§ **REQUIRED WORK**:
Could you set down exactly the lines in the records below between the line holding "GDN_CHUNK = 64" and the line holding "b_e1: float32 [1, 32, 2048]", inclusive?

§ **INPUT MATERIAL**:
***
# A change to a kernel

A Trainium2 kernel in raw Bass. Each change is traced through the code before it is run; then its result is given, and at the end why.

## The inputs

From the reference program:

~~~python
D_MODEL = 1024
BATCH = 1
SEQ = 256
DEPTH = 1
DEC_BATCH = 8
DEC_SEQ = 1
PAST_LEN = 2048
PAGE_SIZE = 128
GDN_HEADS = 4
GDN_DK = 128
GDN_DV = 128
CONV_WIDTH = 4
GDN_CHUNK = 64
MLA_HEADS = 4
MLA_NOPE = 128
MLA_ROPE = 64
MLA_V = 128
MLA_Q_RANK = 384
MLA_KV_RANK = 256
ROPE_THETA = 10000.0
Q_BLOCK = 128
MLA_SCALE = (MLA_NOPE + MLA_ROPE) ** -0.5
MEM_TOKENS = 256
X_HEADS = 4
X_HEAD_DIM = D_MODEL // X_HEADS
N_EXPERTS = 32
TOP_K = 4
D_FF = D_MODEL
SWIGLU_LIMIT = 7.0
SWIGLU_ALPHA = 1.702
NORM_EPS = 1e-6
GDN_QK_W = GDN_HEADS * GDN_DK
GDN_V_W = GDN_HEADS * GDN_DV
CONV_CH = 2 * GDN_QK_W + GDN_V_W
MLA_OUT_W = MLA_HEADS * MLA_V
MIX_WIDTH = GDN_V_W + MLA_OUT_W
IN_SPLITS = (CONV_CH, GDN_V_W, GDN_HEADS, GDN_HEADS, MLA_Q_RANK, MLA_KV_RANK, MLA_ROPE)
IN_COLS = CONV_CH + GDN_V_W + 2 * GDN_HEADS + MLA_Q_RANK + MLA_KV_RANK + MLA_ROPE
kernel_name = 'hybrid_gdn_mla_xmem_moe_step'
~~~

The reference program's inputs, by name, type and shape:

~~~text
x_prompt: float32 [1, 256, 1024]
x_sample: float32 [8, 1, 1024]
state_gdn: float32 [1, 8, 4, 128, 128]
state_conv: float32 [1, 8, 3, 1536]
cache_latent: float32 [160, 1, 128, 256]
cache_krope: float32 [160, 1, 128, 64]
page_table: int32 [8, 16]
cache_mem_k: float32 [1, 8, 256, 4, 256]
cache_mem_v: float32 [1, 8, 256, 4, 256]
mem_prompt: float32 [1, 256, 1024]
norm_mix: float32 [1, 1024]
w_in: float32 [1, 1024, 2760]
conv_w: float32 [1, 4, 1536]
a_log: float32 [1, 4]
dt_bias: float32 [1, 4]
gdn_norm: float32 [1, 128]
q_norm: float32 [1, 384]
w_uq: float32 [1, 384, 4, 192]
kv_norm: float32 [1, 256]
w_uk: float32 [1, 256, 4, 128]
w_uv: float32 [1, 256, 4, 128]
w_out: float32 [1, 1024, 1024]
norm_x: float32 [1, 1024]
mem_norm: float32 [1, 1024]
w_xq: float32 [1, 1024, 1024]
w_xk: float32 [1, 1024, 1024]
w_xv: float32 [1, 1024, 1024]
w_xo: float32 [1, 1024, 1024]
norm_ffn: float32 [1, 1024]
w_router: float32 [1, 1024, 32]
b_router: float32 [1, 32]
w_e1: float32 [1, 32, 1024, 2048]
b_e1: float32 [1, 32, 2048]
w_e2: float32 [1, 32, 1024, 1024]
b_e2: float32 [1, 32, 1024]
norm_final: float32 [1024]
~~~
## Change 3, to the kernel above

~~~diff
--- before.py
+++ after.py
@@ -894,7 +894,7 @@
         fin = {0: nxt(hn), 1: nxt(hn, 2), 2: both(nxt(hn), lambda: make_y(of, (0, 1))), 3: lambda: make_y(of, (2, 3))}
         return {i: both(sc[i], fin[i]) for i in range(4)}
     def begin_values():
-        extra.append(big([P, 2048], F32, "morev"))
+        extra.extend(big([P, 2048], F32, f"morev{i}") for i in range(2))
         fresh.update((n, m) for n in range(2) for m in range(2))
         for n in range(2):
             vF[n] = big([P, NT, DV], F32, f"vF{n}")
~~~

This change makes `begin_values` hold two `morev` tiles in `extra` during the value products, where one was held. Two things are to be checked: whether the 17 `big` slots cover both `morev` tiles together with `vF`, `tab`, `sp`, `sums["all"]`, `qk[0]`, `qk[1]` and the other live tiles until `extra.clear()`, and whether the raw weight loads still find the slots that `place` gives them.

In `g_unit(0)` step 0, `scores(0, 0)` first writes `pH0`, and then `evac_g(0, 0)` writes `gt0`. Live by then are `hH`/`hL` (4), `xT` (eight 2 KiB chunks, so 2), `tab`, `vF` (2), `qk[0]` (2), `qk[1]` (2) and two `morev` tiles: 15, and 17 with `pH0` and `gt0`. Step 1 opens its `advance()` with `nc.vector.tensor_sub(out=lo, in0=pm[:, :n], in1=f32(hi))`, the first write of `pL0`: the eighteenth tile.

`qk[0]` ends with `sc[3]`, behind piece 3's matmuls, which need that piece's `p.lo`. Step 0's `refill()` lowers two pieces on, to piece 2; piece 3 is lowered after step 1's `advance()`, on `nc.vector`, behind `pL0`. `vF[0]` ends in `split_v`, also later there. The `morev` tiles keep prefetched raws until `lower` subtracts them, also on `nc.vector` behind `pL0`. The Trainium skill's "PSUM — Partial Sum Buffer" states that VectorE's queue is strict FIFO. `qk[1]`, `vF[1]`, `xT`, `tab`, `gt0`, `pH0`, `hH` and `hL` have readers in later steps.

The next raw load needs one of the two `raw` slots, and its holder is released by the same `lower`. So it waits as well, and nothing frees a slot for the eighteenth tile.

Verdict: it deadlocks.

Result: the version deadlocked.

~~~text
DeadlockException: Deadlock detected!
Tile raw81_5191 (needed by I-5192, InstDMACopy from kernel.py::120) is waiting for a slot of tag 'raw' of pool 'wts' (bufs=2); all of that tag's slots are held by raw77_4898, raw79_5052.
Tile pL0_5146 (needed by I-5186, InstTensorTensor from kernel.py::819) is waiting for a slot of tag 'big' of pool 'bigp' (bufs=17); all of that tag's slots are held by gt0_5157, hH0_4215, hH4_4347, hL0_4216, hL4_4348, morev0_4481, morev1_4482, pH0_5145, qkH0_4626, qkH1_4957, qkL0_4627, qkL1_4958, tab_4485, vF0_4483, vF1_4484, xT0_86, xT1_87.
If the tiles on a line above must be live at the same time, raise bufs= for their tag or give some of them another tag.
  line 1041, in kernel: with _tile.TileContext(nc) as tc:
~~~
***
§ **SOLVED PROBLEM**:
GDN_CHUNK = 64
MLA_HEADS = 4
MLA_NOPE = 128
MLA_ROPE = 64
MLA_V = 128
MLA_Q_RANK = 384
MLA_KV_RANK = 256
ROPE_THETA = 10000.0
Q_BLOCK = 128
MLA_SCALE = (MLA_NOPE + MLA_ROPE) ** -0.5
MEM_TOKENS = 256
X_HEADS = 4
X_HEAD_DIM = D_MODEL // X_HEADS
N_EXPERTS = 32
TOP_K = 4
D_FF = D_MODEL
SWIGLU_LIMIT = 7.0
SWIGLU_ALPHA = 1.702
NORM_EPS = 1e-6
GDN_QK_W = GDN_HEADS * GDN_DK
GDN_V_W = GDN_HEADS * GDN_DV
CONV_CH = 2 * GDN_QK_W + GDN_V_W
MLA_OUT_W = MLA_HEADS * MLA_V
MIX_WIDTH = GDN_V_W + MLA_OUT_W
IN_SPLITS = (CONV_CH, GDN_V_W, GDN_HEADS, GDN_HEADS, MLA_Q_RANK, MLA_KV_RANK, MLA_ROPE)
IN_COLS = CONV_CH + GDN_V_W + 2 * GDN_HEADS + MLA_Q_RANK + MLA_KV_RANK + MLA_ROPE
kernel_name = 'hybrid_gdn_mla_xmem_moe_step'
~~~

The reference program's inputs, by name, type and shape:

~~~text
x_prompt: float32 [1, 256, 1024]
x_sample: float32 [8, 1, 1024]
state_gdn: float32 [1, 8, 4, 128, 128]
state_conv: float32 [1, 8, 3, 1536]
cache_latent: float32 [160, 1, 128, 256]
cache_krope: float32 [160, 1, 128, 64]
page_table: int32 [8, 16]
cache_mem_k: float32 [1, 8, 256, 4, 256]
cache_mem_v: float32 [1, 8, 256, 4, 256]
mem_prompt: float32 [1, 256, 1024]
norm_mix: float32 [1, 1024]
w_in: float32 [1, 1024, 2760]
conv_w: float32 [1, 4, 1536]
a_log: float32 [1, 4]
dt_bias: float32 [1, 4]
gdn_norm: float32 [1, 128]
q_norm: float32 [1, 384]
w_uq: float32 [1, 384, 4, 192]
kv_norm: float32 [1, 256]
w_uk: float32 [1, 256, 4, 128]
w_uv: float32 [1, 256, 4, 128]
w_out: float32 [1, 1024, 1024]
norm_x: float32 [1, 1024]
mem_norm: float32 [1, 1024]
w_xq: float32 [1, 1024, 1024]
w_xk: float32 [1, 1024, 1024]
w_xv: float32 [1, 1024, 1024]
w_xo: float32 [1, 1024, 1024]
norm_ffn: float32 [1, 1024]
w_router: float32 [1, 1024, 32]
b_router: float32 [1, 32]
w_e1: float32 [1, 32, 1024, 2048]
b_e1: float32 [1, 32, 2048]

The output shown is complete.